— Prompt —
Go through the entries below and copy every line that holds the word "dram".

Dataset records
━━━━

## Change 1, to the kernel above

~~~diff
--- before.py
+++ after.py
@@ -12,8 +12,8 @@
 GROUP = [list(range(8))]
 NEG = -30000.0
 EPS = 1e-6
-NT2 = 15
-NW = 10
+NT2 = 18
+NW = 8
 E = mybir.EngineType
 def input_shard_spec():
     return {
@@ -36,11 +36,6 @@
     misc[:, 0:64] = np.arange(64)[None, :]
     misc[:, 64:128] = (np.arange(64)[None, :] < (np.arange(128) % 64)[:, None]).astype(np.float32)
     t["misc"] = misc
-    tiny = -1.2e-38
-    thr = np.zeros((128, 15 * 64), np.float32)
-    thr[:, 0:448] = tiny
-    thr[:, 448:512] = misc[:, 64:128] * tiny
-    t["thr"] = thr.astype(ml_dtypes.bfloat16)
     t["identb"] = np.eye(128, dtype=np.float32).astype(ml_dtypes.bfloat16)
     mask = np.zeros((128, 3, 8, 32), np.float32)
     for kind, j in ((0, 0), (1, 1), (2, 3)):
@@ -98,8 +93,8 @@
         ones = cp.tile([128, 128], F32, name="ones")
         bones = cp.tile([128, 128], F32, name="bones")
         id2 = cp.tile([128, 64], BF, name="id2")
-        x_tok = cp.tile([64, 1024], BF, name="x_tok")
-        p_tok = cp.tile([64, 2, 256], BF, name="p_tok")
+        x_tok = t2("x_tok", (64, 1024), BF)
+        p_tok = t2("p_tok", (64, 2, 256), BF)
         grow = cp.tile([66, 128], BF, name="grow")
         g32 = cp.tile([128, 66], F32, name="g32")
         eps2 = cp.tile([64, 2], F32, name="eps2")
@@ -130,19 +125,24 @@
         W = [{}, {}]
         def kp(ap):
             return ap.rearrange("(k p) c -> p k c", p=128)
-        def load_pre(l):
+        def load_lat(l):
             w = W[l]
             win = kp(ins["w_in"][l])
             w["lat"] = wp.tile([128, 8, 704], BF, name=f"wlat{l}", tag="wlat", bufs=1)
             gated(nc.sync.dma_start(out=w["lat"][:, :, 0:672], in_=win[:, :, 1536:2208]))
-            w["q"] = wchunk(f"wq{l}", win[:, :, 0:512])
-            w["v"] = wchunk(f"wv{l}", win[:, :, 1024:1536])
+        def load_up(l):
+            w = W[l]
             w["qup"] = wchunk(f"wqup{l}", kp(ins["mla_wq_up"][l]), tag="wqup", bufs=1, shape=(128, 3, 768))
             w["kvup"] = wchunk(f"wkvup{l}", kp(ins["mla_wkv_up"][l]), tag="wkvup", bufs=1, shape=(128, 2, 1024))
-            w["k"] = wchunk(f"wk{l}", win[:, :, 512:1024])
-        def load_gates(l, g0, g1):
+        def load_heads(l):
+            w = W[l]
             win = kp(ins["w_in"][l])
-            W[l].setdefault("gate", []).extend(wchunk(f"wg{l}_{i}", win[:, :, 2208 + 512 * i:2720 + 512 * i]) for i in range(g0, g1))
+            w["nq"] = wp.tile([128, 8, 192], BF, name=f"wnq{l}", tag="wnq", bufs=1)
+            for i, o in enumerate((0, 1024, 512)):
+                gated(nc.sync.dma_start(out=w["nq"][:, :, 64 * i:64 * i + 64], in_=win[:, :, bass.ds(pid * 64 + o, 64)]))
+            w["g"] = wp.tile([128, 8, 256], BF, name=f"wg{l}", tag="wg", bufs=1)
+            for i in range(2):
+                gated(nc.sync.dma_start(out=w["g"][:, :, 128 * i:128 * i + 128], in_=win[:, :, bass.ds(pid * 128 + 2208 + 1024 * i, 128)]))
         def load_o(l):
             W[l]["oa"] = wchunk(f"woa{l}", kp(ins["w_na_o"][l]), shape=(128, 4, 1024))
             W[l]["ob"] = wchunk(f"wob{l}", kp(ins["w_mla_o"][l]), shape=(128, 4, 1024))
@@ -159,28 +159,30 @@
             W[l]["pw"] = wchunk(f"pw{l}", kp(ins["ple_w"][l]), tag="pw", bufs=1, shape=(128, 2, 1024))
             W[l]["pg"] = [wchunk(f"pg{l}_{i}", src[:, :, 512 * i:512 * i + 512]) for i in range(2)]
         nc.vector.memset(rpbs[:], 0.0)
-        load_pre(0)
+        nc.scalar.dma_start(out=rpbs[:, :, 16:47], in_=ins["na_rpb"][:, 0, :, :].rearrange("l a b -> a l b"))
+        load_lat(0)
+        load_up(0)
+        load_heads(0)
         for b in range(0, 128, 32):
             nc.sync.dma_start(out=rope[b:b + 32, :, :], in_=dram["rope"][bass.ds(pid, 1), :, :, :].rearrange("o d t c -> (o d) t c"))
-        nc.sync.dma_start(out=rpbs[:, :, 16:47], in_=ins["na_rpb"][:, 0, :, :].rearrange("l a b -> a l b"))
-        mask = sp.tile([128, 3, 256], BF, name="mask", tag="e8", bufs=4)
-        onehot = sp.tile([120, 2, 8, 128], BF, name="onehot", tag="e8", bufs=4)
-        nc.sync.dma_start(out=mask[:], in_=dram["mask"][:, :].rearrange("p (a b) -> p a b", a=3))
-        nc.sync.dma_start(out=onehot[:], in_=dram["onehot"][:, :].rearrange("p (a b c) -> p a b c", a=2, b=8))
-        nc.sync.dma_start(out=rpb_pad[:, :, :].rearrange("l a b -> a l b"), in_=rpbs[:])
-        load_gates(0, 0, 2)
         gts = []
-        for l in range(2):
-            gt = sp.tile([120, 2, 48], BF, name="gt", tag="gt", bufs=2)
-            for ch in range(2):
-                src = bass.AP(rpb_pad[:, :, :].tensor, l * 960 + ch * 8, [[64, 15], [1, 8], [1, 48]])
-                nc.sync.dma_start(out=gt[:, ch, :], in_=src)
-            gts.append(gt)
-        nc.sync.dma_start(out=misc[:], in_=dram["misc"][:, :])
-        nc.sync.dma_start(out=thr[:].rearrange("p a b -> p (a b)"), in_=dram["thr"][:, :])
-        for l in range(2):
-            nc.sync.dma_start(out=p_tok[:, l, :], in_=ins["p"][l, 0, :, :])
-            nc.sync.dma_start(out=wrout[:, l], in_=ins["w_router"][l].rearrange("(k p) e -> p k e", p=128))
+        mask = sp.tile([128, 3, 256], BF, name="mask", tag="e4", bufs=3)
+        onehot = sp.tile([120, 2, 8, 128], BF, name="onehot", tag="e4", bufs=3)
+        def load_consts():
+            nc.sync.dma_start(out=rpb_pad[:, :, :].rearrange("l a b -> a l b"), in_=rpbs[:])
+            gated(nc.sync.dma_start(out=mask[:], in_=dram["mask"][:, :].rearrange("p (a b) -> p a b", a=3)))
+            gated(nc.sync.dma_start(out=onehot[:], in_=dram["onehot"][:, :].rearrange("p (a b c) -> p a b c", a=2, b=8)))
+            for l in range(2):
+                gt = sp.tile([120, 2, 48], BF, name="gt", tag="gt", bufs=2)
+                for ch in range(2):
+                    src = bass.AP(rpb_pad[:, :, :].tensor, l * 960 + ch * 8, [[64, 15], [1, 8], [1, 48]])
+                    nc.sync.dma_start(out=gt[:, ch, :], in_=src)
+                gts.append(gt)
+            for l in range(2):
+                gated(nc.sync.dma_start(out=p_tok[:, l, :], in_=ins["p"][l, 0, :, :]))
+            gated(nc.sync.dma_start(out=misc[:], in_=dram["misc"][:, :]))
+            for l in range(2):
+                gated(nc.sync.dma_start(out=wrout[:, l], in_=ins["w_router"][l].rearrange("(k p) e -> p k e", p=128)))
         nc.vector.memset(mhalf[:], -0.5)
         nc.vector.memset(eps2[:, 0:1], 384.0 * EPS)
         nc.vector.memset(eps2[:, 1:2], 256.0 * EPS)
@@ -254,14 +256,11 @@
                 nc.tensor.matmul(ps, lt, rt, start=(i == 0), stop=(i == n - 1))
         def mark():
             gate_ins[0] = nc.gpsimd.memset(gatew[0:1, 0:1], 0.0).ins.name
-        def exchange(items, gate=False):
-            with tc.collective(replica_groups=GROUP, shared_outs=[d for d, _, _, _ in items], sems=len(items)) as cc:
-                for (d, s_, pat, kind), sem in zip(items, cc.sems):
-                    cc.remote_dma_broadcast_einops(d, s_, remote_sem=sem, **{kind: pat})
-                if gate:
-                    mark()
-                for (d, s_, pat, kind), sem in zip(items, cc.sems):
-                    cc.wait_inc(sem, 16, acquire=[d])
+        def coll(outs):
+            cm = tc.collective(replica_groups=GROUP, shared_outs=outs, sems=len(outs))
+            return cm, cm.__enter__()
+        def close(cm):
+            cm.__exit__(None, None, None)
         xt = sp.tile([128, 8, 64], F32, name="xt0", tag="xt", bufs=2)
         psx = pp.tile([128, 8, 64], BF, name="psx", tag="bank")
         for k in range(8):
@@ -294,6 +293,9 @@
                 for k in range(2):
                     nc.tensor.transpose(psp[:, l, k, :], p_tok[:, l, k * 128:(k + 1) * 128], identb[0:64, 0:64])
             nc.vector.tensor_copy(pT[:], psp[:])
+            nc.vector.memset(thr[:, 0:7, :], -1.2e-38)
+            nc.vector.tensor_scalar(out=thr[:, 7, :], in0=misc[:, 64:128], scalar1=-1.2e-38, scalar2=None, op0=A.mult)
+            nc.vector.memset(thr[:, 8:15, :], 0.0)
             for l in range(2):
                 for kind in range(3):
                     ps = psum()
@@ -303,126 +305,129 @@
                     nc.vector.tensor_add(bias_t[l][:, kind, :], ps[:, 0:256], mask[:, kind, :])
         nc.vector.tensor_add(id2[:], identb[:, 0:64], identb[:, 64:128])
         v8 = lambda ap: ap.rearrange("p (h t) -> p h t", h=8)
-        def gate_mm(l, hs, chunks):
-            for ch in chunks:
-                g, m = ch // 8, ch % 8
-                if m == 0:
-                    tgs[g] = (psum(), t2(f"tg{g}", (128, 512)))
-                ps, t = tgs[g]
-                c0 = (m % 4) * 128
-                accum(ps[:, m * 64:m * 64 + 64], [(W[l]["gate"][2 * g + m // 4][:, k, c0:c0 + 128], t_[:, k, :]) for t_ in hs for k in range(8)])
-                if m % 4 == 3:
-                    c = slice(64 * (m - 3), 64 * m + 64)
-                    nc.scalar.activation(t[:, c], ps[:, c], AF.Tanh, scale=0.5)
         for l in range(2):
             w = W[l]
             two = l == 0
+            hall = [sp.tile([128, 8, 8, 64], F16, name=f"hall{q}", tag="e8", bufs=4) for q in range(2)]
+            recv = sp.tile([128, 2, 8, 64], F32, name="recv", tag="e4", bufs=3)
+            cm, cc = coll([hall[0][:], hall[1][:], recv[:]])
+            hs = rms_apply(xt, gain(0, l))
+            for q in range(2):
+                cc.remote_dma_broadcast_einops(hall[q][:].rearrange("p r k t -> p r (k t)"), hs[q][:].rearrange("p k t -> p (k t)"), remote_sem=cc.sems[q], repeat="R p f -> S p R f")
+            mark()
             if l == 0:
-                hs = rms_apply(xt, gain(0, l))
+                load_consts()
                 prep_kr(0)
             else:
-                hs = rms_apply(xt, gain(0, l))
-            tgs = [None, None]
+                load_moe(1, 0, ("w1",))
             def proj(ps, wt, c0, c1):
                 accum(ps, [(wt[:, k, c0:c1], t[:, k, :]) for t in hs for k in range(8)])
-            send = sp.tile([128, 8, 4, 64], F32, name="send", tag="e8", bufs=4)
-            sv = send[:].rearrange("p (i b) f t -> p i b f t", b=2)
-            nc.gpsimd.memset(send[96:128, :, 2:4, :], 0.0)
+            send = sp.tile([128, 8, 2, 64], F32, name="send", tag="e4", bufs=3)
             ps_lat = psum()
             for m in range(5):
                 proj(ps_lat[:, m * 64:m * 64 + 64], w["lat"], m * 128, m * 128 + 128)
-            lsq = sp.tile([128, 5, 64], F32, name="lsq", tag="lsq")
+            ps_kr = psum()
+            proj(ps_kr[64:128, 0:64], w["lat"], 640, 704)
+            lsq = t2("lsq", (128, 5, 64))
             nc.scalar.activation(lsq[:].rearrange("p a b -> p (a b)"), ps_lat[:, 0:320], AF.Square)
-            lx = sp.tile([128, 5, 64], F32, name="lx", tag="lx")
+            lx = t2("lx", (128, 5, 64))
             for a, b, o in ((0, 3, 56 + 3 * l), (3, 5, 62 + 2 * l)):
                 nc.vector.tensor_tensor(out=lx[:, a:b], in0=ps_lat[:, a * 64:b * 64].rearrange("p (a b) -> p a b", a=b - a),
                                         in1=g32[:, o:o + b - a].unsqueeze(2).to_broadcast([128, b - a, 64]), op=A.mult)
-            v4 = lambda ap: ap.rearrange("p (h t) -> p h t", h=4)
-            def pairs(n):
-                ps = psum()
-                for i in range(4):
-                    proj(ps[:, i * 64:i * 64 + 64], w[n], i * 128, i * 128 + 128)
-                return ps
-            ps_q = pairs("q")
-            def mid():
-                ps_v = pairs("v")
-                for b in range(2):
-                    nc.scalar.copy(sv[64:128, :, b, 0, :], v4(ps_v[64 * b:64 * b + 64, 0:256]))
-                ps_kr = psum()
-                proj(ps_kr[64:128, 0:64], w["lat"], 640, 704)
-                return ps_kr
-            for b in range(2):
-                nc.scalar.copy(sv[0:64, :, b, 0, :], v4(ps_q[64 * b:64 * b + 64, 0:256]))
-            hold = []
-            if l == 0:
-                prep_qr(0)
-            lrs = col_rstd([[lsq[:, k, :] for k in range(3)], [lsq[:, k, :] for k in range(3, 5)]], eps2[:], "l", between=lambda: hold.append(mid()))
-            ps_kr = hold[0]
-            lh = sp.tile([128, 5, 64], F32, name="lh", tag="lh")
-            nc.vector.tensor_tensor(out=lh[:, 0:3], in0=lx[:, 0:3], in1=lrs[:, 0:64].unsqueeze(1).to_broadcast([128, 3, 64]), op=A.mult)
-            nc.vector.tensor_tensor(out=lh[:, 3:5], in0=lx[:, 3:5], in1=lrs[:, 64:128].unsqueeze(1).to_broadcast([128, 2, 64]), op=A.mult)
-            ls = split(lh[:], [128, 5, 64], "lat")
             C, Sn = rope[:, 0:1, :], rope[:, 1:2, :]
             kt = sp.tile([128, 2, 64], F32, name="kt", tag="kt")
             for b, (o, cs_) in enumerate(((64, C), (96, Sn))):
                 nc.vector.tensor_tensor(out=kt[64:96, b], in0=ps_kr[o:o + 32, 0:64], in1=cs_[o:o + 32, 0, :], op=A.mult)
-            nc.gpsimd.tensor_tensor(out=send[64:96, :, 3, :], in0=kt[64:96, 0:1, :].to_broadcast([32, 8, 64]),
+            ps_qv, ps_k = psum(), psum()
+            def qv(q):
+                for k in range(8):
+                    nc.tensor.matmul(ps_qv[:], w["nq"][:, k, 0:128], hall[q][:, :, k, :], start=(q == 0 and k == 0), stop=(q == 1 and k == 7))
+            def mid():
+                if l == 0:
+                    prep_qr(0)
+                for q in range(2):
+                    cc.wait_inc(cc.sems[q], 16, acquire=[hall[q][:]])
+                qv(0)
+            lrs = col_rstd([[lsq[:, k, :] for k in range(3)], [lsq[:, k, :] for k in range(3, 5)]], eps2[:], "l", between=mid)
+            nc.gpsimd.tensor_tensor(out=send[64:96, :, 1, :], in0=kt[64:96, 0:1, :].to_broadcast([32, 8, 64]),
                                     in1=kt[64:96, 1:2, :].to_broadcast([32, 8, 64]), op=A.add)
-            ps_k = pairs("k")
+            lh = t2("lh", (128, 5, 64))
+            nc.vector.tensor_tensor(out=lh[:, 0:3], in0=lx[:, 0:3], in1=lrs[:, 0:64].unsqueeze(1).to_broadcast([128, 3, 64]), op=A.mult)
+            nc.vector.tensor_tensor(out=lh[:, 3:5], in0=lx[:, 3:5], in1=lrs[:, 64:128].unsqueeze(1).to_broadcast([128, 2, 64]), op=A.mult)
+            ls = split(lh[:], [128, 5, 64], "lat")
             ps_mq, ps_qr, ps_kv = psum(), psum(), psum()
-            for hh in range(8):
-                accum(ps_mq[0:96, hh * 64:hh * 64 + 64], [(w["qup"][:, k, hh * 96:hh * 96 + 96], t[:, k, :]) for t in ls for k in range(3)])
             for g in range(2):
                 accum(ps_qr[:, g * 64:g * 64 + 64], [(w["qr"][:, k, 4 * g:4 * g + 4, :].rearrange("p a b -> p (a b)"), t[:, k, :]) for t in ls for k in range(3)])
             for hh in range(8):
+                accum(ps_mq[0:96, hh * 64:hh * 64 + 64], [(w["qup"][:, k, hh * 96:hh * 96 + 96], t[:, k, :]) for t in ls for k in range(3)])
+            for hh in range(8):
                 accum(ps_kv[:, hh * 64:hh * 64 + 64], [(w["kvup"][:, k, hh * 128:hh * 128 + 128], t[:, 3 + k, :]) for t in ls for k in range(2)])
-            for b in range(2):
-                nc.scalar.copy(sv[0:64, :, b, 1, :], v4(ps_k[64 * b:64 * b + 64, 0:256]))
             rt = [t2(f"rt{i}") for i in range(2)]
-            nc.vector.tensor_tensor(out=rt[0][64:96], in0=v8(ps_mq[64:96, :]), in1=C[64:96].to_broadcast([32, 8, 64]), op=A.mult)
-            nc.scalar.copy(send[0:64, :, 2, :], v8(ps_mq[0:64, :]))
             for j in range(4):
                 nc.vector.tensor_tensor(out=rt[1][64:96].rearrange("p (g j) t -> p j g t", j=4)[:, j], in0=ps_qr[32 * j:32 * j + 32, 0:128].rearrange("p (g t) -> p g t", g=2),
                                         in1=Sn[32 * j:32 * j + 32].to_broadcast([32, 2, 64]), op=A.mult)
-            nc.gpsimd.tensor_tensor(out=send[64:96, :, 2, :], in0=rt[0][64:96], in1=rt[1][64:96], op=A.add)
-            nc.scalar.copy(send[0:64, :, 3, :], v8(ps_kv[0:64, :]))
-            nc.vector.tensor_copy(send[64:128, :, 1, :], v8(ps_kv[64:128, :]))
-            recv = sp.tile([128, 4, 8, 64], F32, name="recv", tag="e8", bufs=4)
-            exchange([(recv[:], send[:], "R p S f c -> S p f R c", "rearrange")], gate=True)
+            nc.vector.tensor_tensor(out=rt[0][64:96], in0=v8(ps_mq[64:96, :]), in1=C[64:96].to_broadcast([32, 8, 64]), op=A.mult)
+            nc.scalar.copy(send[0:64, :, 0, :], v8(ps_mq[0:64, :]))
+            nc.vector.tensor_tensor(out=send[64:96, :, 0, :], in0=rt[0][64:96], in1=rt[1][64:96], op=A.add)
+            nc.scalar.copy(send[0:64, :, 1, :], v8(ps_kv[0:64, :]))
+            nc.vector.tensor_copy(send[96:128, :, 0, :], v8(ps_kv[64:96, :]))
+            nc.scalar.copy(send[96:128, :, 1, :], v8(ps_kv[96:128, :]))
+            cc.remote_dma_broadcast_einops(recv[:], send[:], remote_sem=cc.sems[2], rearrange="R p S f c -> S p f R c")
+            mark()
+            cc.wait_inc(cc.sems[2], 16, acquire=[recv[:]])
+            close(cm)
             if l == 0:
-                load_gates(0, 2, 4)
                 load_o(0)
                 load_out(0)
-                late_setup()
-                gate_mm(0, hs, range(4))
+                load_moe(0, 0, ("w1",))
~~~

━━━━

— Expected output —
             nc.sync.dma_start(out=rope[b:b + 32, :, :], in_=dram["rope"][bass.ds(pid, 1), :, :, :].rearrange("o d t c -> (o d) t c"))
-        nc.sync.dma_start(out=mask[:], in_=dram["mask"][:, :].rearrange("p (a b) -> p a b", a=3))
-        nc.sync.dma_start(out=onehot[:], in_=dram["onehot"][:, :].rearrange("p (a b c) -> p a b c", a=2, b=8))
-        nc.sync.dma_start(out=misc[:], in_=dram["misc"][:, :])
-        nc.sync.dma_start(out=thr[:].rearrange("p a b -> p (a b)"), in_=dram["thr"][:, :])
+            gated(nc.sync.dma_start(out=mask[:], in_=dram["mask"][:, :].rearrange("p (a b) -> p a b", a=3)))
+            gated(nc.sync.dma_start(out=onehot[:], in_=dram["onehot"][:, :].rearrange("p (a b c) -> p a b c", a=2, b=8)))
+            gated(nc.sync.dma_start(out=misc[:], in_=dram["misc"][:, :]))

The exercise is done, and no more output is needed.